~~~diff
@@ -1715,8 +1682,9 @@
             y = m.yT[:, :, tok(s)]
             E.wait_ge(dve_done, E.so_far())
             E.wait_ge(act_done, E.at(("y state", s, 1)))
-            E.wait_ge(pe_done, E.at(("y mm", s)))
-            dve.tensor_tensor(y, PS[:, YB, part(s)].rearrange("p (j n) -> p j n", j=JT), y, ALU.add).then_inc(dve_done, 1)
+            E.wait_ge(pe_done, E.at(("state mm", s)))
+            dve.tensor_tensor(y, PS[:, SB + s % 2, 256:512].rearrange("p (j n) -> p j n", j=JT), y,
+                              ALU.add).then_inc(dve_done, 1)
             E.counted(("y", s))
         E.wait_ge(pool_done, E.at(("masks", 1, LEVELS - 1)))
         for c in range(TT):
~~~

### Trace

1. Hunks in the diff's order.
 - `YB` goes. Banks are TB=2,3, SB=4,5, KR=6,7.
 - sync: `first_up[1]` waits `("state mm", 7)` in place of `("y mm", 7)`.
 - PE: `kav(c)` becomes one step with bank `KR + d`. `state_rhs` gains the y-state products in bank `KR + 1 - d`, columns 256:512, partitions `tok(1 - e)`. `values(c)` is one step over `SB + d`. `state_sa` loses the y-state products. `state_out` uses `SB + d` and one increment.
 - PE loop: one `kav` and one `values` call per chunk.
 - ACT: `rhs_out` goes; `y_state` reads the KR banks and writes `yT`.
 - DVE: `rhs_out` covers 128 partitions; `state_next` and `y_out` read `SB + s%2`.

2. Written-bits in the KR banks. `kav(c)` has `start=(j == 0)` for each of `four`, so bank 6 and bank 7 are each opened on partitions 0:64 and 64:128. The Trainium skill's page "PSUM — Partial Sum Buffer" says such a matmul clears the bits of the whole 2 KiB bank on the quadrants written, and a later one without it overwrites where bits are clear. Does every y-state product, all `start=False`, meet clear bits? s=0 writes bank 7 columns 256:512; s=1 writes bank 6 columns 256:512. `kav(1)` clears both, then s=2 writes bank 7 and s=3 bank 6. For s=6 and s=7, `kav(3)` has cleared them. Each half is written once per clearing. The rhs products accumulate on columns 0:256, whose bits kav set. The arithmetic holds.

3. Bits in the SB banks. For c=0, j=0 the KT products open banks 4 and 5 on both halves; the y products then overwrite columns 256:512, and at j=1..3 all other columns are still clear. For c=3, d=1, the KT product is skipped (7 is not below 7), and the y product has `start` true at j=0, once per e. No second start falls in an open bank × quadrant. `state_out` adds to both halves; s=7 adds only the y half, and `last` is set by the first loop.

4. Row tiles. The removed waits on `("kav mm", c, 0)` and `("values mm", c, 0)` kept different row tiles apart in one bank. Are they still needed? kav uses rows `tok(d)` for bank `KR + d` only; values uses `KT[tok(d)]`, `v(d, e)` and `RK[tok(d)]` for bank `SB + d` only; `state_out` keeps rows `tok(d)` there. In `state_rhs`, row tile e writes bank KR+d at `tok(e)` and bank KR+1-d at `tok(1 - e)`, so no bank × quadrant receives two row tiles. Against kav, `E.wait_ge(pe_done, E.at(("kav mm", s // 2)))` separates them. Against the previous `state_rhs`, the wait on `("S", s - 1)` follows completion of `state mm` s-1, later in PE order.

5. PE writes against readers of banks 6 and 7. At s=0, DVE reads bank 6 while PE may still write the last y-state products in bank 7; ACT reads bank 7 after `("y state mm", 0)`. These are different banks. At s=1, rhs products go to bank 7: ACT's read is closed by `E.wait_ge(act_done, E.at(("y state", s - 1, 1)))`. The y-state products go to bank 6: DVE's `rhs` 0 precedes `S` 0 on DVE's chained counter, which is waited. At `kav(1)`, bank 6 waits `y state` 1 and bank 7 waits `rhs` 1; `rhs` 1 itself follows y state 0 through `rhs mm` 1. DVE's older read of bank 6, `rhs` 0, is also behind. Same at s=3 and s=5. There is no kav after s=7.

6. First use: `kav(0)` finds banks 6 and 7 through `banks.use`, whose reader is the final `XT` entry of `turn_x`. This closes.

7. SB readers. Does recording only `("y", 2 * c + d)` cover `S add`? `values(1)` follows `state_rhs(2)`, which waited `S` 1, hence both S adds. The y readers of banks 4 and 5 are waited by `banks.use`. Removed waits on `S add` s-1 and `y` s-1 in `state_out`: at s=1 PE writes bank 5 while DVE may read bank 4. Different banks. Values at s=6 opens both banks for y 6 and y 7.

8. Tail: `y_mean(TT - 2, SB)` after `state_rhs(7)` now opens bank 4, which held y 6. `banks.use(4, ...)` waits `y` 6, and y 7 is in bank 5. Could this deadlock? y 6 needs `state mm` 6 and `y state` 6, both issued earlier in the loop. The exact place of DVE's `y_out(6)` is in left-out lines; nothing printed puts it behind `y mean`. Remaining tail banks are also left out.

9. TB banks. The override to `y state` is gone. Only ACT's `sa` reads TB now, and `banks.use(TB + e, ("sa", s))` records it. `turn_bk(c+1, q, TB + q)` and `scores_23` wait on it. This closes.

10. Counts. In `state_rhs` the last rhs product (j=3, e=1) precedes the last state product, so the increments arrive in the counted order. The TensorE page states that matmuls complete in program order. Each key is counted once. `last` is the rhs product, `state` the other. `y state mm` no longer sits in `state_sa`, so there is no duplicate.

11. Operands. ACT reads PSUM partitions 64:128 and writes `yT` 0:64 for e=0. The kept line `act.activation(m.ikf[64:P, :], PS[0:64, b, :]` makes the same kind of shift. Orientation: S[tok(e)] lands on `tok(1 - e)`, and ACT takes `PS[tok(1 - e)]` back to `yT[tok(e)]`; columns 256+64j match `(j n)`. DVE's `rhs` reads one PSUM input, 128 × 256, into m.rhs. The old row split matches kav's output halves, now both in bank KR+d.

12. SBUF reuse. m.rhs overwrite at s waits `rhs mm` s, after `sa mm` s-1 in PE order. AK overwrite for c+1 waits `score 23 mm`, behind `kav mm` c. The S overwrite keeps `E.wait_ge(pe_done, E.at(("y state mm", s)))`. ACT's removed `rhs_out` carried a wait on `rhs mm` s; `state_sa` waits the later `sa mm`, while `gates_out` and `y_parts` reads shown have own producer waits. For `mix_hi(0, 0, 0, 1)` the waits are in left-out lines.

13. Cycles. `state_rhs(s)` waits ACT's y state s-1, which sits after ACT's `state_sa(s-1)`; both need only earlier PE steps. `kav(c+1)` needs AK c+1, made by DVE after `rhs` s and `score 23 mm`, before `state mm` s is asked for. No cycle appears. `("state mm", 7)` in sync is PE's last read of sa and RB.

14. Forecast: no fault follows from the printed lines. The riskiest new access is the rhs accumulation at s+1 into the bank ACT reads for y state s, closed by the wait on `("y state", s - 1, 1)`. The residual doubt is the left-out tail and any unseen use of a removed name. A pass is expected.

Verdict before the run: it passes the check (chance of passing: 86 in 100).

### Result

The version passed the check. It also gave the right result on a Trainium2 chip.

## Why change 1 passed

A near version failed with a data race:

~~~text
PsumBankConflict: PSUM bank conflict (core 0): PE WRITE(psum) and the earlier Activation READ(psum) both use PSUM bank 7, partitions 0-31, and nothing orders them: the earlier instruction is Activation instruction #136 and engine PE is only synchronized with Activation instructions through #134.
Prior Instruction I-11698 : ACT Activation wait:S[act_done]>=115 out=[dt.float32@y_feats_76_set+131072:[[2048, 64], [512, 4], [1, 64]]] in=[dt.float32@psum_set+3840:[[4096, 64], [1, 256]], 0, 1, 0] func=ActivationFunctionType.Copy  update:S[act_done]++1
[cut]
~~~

━━━

__Task objective__.
Copy out the entire listing exactly.

__Response to the task__.
~~~diff
@@ -1715,8 +1682,9 @@
             y = m.yT[:, :, tok(s)]
             E.wait_ge(dve_done, E.so_far())
             E.wait_ge(act_done, E.at(("y state", s, 1)))
-            E.wait_ge(pe_done, E.at(("y mm", s)))
-            dve.tensor_tensor(y, PS[:, YB, part(s)].rearrange("p (j n) -> p j n", j=JT), y, ALU.add).then_inc(dve_done, 1)
+            E.wait_ge(pe_done, E.at(("state mm", s)))
+            dve.tensor_tensor(y, PS[:, SB + s % 2, 256:512].rearrange("p (j n) -> p j n", j=JT), y,
+                              ALU.add).then_inc(dve_done, 1)
             E.counted(("y", s))
         E.wait_ge(pool_done, E.at(("masks", 1, LEVELS - 1)))
         for c in range(TT):
~~~

### Trace

1. Hunks in the diff's order.
 - `YB` goes. Banks are TB=2,3, SB=4,5, KR=6,7.
 - sync: `first_up[1]` waits `("state mm", 7)` in place of `("y mm", 7)`.
 - PE: `kav(c)` becomes one step with bank `KR + d`. `state_rhs` gains the y-state products in bank `KR + 1 - d`, columns 256:512, partitions `tok(1 - e)`. `values(c)` is one step over `SB + d`. `state_sa` loses the y-state products. `state_out` uses `SB + d` and one increment.
 - PE loop: one `kav` and one `values` call per chunk.
 - ACT: `rhs_out` goes; `y_state` reads the KR banks and writes `yT`.
 - DVE: `rhs_out` covers 128 partitions; `state_next` and `y_out` read `SB + s%2`.

2. Written-bits in the KR banks. `kav(c)` has `start=(j == 0)` for each of `four`, so bank 6 and bank 7 are each opened on partitions 0:64 and 64:128. The Trainium skill's page "PSUM — Partial Sum Buffer" says such a matmul clears the bits of the whole 2 KiB bank on the quadrants written, and a later one without it overwrites where bits are clear. Does every y-state product, all `start=False`, meet clear bits? s=0 writes bank 7 columns 256:512; s=1 writes bank 6 columns 256:512. `kav(1)` clears both, then s=2 writes bank 7 and s=3 bank 6. For s=6 and s=7, `kav(3)` has cleared them. Each half is written once per clearing. The rhs products accumulate on columns 0:256, whose bits kav set. The arithmetic holds.

3. Bits in the SB banks. For c=0, j=0 the KT products open banks 4 and 5 on both halves; the y products then overwrite columns 256:512, and at j=1..3 all other columns are still clear. For c=3, d=1, the KT product is skipped (7 is not below 7), and the y product has `start` true at j=0, once per e. No second start falls in an open bank × quadrant. `state_out` adds to both halves; s=7 adds only the y half, and `last` is set by the first loop.

4. Row tiles. The removed waits on `("kav mm", c, 0)` and `("values mm", c, 0)` kept different row tiles apart in one bank. Are they still needed? kav uses rows `tok(d)` for bank `KR + d` only; values uses `KT[tok(d)]`, `v(d, e)` and `RK[tok(d)]` for bank `SB + d` only; `state_out` keeps rows `tok(d)` there. In `state_rhs`, row tile e writes bank KR+d at `tok(e)` and bank KR+1-d at `tok(1 - e)`, so no bank × quadrant receives two row tiles. Against kav, `E.wait_ge(pe_done, E.at(("kav mm", s // 2)))` separates them. Against the previous `state_rhs`, the wait on `("S", s - 1)` follows completion of `state mm` s-1, later in PE order.

5. PE writes against readers of banks 6 and 7. At s=0, DVE reads bank 6 while PE may still write the last y-state products in bank 7; ACT reads bank 7 after `("y state mm", 0)`. These are different banks. At s=1, rhs products go to bank 7: ACT's read is closed by `E.wait_ge(act_done, E.at(("y state", s - 1, 1)))`. The y-state products go to bank 6: DVE's `rhs` 0 precedes `S` 0 on DVE's chained counter, which is waited. At `kav(1)`, bank 6 waits `y state` 1 and bank 7 waits `rhs` 1; `rhs` 1 itself follows y state 0 through `rhs mm` 1. DVE's older read of bank 6, `rhs` 0, is also behind. Same at s=3 and s=5. There is no kav after s=7.

6. First use: `kav(0)` finds banks 6 and 7 through `banks.use`, whose reader is the final `XT` entry of `turn_x`. This closes.

7. SB readers. Does recording only `("y", 2 * c + d)` cover `S add`? `values(1)` follows `state_rhs(2)`, which waited `S` 1, hence both S adds. The y readers of banks 4 and 5 are waited by `banks.use`. Removed waits on `S add` s-1 and `y` s-1 in `state_out`: at s=1 PE writes bank 5 while DVE may read bank 4. Different banks. Values at s=6 opens both banks for y 6 and y 7.

8. Tail: `y_mean(TT - 2, SB)` after `state_rhs(7)` now opens bank 4, which held y 6. `banks.use(4, ...)` waits `y` 6, and y 7 is in bank 5. Could this deadlock? y 6 needs `state mm` 6 and `y state` 6, both issued earlier in the loop. The exact place of DVE's `y_out(6)` is in left-out lines; nothing printed puts it behind `y mean`. Remaining tail banks are also left out.

9. TB banks. The override to `y state` is gone. Only ACT's `sa` reads TB now, and `banks.use(TB + e, ("sa", s))` records it. `turn_bk(c+1, q, TB + q)` and `scores_23` wait on it. This closes.

10. Counts. In `state_rhs` the last rhs product (j=3, e=1) precedes the last state product, so the increments arrive in the counted order. The TensorE page states that matmuls complete in program order. Each key is counted once. `last` is the rhs product, `state` the other. `y state mm` no longer sits in `state_sa`, so there is no duplicate.

11. Operands. ACT reads PSUM partitions 64:128 and writes `yT` 0:64 for e=0. The kept line `act.activation(m.ikf[64:P, :], PS[0:64, b, :]` makes the same kind of shift. Orientation: S[tok(e)] lands on `tok(1 - e)`, and ACT takes `PS[tok(1 - e)]` back to `yT[tok(e)]`; columns 256+64j match `(j n)`. DVE's `rhs` reads one PSUM input, 128 × 256, into m.rhs. The old row split matches kav's output halves, now both in bank KR+d.

12. SBUF reuse. m.rhs overwrite at s waits `rhs mm` s, after `sa mm` s-1 in PE order. AK overwrite for c+1 waits `score 23 mm`, behind `kav mm` c. The S overwrite keeps `E.wait_ge(pe_done, E.at(("y state mm", s)))`. ACT's removed `rhs_out` carried a wait on `rhs mm` s; `state_sa` waits the later `sa mm`, while `gates_out` and `y_parts` reads shown have own producer waits. For `mix_hi(0, 0, 0, 1)` the waits are in left-out lines.

13. Cycles. `state_rhs(s)` waits ACT's y state s-1, which sits after ACT's `state_sa(s-1)`; both need only earlier PE steps. `kav(c+1)` needs AK c+1, made by DVE after `rhs` s and `score 23 mm`, before `state mm` s is asked for. No cycle appears. `("state mm", 7)` in sync is PE's last read of sa and RB.

14. Forecast: no fault follows from the printed lines. The riskiest new access is the rhs accumulation at s+1 into the bank ACT reads for y state s, closed by the wait on `("y state", s - 1, 1)`. The residual doubt is the left-out tail and any unseen use of a removed name. A pass is expected.

Verdict before the run: it passes the check (chance of passing: 86 in 100).

### Result

The version passed the check. It also gave the right result on a Trainium2 chip.

## Why change 1 passed

A near version failed with a data race:

~~~text
PsumBankConflict: PSUM bank conflict (core 0): PE WRITE(psum) and the earlier Activation READ(psum) both use PSUM bank 7, partitions 0-31, and nothing orders them: the earlier instruction is Activation instruction #136 and engine PE is only synchronized with Activation instructions through #134.
Prior Instruction I-11698 : ACT Activation wait:S[act_done]>=115 out=[dt.float32@y_feats_76_set+131072:[[2048, 64], [512, 4], [1, 64]]] in=[dt.float32@psum_set+3840:[[4096, 64], [1, 256]], 0, 1, 0] func=ActivationFunctionType.Copy  update:S[act_done]++1
[cut]
~~~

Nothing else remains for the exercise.